• _What to produce_
Reproduce the records below in their entirety, character for character.

• _Data under study_

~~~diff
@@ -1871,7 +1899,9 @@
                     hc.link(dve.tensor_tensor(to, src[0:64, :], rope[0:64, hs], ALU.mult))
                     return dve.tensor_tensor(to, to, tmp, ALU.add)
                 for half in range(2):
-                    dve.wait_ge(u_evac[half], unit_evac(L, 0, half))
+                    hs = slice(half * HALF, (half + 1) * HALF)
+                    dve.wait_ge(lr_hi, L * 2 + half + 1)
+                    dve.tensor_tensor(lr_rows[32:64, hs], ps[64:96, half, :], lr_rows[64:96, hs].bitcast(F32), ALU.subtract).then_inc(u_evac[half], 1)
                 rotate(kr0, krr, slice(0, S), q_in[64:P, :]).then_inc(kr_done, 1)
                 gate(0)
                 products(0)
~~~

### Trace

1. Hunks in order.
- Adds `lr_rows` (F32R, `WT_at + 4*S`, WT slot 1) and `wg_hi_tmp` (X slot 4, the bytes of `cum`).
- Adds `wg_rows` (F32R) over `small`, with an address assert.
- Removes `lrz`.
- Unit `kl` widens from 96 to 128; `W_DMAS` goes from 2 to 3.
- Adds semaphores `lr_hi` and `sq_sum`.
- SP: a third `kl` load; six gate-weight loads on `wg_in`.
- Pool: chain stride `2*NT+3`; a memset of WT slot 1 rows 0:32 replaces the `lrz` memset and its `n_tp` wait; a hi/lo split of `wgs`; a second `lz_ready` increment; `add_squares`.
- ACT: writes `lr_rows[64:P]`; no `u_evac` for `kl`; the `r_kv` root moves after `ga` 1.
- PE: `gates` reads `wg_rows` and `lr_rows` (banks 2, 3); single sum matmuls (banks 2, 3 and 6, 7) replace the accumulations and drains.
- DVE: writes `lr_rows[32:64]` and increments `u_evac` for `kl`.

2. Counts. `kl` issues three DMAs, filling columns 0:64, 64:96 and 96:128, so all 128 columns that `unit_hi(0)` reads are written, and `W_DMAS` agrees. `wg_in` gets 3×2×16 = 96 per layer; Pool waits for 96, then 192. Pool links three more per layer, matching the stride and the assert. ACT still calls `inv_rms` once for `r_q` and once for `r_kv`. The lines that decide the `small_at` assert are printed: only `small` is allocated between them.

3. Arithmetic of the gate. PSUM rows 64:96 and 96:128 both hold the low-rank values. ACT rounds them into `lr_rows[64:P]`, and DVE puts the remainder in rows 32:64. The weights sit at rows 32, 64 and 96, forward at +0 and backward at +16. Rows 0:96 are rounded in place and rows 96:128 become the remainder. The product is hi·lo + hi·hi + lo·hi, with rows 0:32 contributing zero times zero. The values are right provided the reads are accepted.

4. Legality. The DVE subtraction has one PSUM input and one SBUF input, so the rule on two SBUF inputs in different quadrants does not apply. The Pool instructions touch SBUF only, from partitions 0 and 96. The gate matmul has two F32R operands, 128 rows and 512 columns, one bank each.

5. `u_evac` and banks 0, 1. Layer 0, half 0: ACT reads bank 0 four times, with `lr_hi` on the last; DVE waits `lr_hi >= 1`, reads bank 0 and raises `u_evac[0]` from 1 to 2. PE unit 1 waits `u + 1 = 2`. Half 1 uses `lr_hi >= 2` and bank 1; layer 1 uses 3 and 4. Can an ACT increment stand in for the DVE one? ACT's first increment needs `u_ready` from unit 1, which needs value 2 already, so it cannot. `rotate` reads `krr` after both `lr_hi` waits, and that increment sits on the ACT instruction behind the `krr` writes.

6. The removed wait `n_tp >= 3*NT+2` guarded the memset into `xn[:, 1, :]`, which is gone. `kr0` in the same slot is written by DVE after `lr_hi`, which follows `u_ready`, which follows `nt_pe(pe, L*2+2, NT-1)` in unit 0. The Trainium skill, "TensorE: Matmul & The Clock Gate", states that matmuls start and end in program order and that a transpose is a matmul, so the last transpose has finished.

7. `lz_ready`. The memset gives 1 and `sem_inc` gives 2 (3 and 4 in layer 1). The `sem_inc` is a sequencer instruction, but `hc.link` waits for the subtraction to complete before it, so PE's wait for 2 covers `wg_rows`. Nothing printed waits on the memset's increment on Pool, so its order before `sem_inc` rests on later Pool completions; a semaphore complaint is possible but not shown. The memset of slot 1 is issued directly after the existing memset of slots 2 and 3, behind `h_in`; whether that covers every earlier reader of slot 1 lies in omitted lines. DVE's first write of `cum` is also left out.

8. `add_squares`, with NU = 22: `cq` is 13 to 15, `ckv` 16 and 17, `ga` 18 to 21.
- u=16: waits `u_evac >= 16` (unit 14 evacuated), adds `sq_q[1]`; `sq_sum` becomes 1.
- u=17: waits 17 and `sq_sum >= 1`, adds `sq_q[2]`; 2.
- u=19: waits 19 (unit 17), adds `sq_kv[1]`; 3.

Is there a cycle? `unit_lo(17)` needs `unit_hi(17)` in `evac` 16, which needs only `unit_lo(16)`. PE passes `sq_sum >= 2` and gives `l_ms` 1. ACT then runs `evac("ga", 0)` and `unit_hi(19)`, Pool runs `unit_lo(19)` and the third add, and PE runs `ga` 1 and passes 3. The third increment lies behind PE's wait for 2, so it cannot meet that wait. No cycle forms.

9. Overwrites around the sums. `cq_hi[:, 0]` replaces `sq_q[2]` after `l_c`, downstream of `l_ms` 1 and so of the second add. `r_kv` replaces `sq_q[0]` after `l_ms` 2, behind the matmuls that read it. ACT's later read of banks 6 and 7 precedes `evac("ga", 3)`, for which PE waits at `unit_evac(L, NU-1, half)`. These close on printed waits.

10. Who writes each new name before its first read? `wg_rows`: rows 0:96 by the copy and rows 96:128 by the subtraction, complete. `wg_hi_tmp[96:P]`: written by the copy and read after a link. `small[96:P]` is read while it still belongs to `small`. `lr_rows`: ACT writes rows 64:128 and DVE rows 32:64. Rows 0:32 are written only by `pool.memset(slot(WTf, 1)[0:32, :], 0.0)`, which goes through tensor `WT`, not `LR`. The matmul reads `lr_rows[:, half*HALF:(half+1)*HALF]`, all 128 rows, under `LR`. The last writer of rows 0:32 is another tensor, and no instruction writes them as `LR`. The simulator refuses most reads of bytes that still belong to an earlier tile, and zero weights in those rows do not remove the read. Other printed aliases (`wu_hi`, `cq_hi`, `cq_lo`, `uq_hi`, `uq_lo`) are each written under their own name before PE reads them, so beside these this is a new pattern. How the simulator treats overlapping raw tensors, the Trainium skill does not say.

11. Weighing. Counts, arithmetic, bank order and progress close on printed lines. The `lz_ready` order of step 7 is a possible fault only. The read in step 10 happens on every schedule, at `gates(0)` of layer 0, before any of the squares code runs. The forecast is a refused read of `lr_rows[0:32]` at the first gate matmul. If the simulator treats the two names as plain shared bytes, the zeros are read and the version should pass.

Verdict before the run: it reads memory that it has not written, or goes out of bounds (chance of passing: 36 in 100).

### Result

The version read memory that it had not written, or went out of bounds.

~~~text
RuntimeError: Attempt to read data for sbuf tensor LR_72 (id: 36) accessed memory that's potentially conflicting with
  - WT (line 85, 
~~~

• _Expected answer_
~~~diff
@@ -1871,7 +1899,9 @@
                     hc.link(dve.tensor_tensor(to, src[0:64, :], rope[0:64, hs], ALU.mult))
                     return dve.tensor_tensor(to, to, tmp, ALU.add)
                 for half in range(2):
-                    dve.wait_ge(u_evac[half], unit_evac(L, 0, half))
+                    hs = slice(half * HALF, (half + 1) * HALF)
+                    dve.wait_ge(lr_hi, L * 2 + half + 1)
+                    dve.tensor_tensor(lr_rows[32:64, hs], ps[64:96, half, :], lr_rows[64:96, hs].bitcast(F32), ALU.subtract).then_inc(u_evac[half], 1)
                 rotate(kr0, krr, slice(0, S), q_in[64:P, :]).then_inc(kr_done, 1)
                 gate(0)
                 products(0)
~~~

### Trace

1. Hunks in order.
- Adds `lr_rows` (F32R, `WT_at + 4*S`, WT slot 1) and `wg_hi_tmp` (X slot 4, the bytes of `cum`).
- Adds `wg_rows` (F32R) over `small`, with an address assert.
- Removes `lrz`.
- Unit `kl` widens from 96 to 128; `W_DMAS` goes from 2 to 3.
- Adds semaphores `lr_hi` and `sq_sum`.
- SP: a third `kl` load; six gate-weight loads on `wg_in`.
- Pool: chain stride `2*NT+3`; a memset of WT slot 1 rows 0:32 replaces the `lrz` memset and its `n_tp` wait; a hi/lo split of `wgs`; a second `lz_ready` increment; `add_squares`.
- ACT: writes `lr_rows[64:P]`; no `u_evac` for `kl`; the `r_kv` root moves after `ga` 1.
- PE: `gates` reads `wg_rows` and `lr_rows` (banks 2, 3); single sum matmuls (banks 2, 3 and 6, 7) replace the accumulations and drains.
- DVE: writes `lr_rows[32:64]` and increments `u_evac` for `kl`.

2. Counts. `kl` issues three DMAs, filling columns 0:64, 64:96 and 96:128, so all 128 columns that `unit_hi(0)` reads are written, and `W_DMAS` agrees. `wg_in` gets 3×2×16 = 96 per layer; Pool waits for 96, then 192. Pool links three more per layer, matching the stride and the assert. ACT still calls `inv_rms` once for `r_q` and once for `r_kv`. The lines that decide the `small_at` assert are printed: only `small` is allocated between them.

3. Arithmetic of the gate. PSUM rows 64:96 and 96:128 both hold the low-rank values. ACT rounds them into `lr_rows[64:P]`, and DVE puts the remainder in rows 32:64. The weights sit at rows 32, 64 and 96, forward at +0 and backward at +16. Rows 0:96 are rounded in place and rows 96:128 become the remainder. The product is hi·lo + hi·hi + lo·hi, with rows 0:32 contributing zero times zero. The values are right provided the reads are accepted.

4. Legality. The DVE subtraction has one PSUM input and one SBUF input, so the rule on two SBUF inputs in different quadrants does not apply. The Pool instructions touch SBUF only, from partitions 0 and 96. The gate matmul has two F32R operands, 128 rows and 512 columns, one bank each.

5. `u_evac` and banks 0, 1. Layer 0, half 0: ACT reads bank 0 four times, with `lr_hi` on the last; DVE waits `lr_hi >= 1`, reads bank 0 and raises `u_evac[0]` from 1 to 2. PE unit 1 waits `u + 1 = 2`. Half 1 uses `lr_hi >= 2` and bank 1; layer 1 uses 3 and 4. Can an ACT increment stand in for the DVE one? ACT's first increment needs `u_ready` from unit 1, which needs value 2 already, so it cannot. `rotate` reads `krr` after both `lr_hi` waits, and that increment sits on the ACT instruction behind the `krr` writes.

6. The removed wait `n_tp >= 3*NT+2` guarded the memset into `xn[:, 1, :]`, which is gone. `kr0` in the same slot is written by DVE after `lr_hi`, which follows `u_ready`, which follows `nt_pe(pe, L*2+2, NT-1)` in unit 0. The Trainium skill, "TensorE: Matmul & The Clock Gate", states that matmuls start and end in program order and that a transpose is a matmul, so the last transpose has finished.

7. `lz_ready`. The memset gives 1 and `sem_inc` gives 2 (3 and 4 in layer 1). The `sem_inc` is a sequencer instruction, but `hc.link` waits for the subtraction to complete before it, so PE's wait for 2 covers `wg_rows`. Nothing printed waits on the memset's increment on Pool, so its order before `sem_inc` rests on later Pool completions; a semaphore complaint is possible but not shown. The memset of slot 1 is issued directly after the existing memset of slots 2 and 3, behind `h_in`; whether that covers every earlier reader of slot 1 lies in omitted lines. DVE's first write of `cum` is also left out.

8. `add_squares`, with NU = 22: `cq` is 13 to 15, `ckv` 16 and 17, `ga` 18 to 21.
- u=16: waits `u_evac >= 16` (unit 14 evacuated), adds `sq_q[1]`; `sq_sum` becomes 1.
- u=17: waits 17 and `sq_sum >= 1`, adds `sq_q[2]`; 2.
- u=19: waits 19 (unit 17), adds `sq_kv[1]`; 3.

Is there a cycle? `unit_lo(17)` needs `unit_hi(17)` in `evac` 16, which needs only `unit_lo(16)`. PE passes `sq_sum >= 2` and gives `l_ms` 1. ACT then runs `evac("ga", 0)` and `unit_hi(19)`, Pool runs `unit_lo(19)` and the third add, and PE runs `ga` 1 and passes 3. The third increment lies behind PE's wait for 2, so it cannot meet that wait. No cycle forms.

9. Overwrites around the sums. `cq_hi[:, 0]` replaces `sq_q[2]` after `l_c`, downstream of `l_ms` 1 and so of the second add. `r_kv` replaces `sq_q[0]` after `l_ms` 2, behind the matmuls that read it. ACT's later read of banks 6 and 7 precedes `evac("ga", 3)`, for which PE waits at `unit_evac(L, NU-1, half)`. These close on printed waits.

10. Who writes each new name before its first read? `wg_rows`: rows 0:96 by the copy and rows 96:128 by the subtraction, complete. `wg_hi_tmp[96:P]`: written by the copy and read after a link. `small[96:P]` is read while it still belongs to `small`. `lr_rows`: ACT writes rows 64:128 and DVE rows 32:64. Rows 0:32 are written only by `pool.memset(slot(WTf, 1)[0:32, :], 0.0)`, which goes through tensor `WT`, not `LR`. The matmul reads `lr_rows[:, half*HALF:(half+1)*HALF]`, all 128 rows, under `LR`. The last writer of rows 0:32 is another tensor, and no instruction writes them as `LR`. The simulator refuses most reads of bytes that still belong to an earlier tile, and zero weights in those rows do not remove the read. Other printed aliases (`wu_hi`, `cq_hi`, `cq_lo`, `uq_hi`, `uq_lo`) are each written under their own name before PE reads them, so beside these this is a new pattern. How the simulator treats overlapping raw tensors, the Trainium skill does not say.

11. Weighing. Counts, arithmetic, bank order and progress close on printed lines. The `lz_ready` order of step 7 is a possible fault only. The read in step 10 happens on every schedule, at `gates(0)` of layer 0, before any of the squares code runs. The forecast is a refused read of `lr_rows[0:32]` at the first gate matmul. If the simulator treats the two names as plain shared bytes, the zeros are read and the version should pass.

Verdict before the run: it reads memory that it has not written, or goes out of bounds (chance of passing: 36 in 100).

### Result

The version read memory that it had not written, or went out of bounds.

~~~text
RuntimeError: Attempt to read data for sbuf tensor LR_72 (id: 36) accessed memory that's potentially conflicting with
  - WT (line 85, 
~~~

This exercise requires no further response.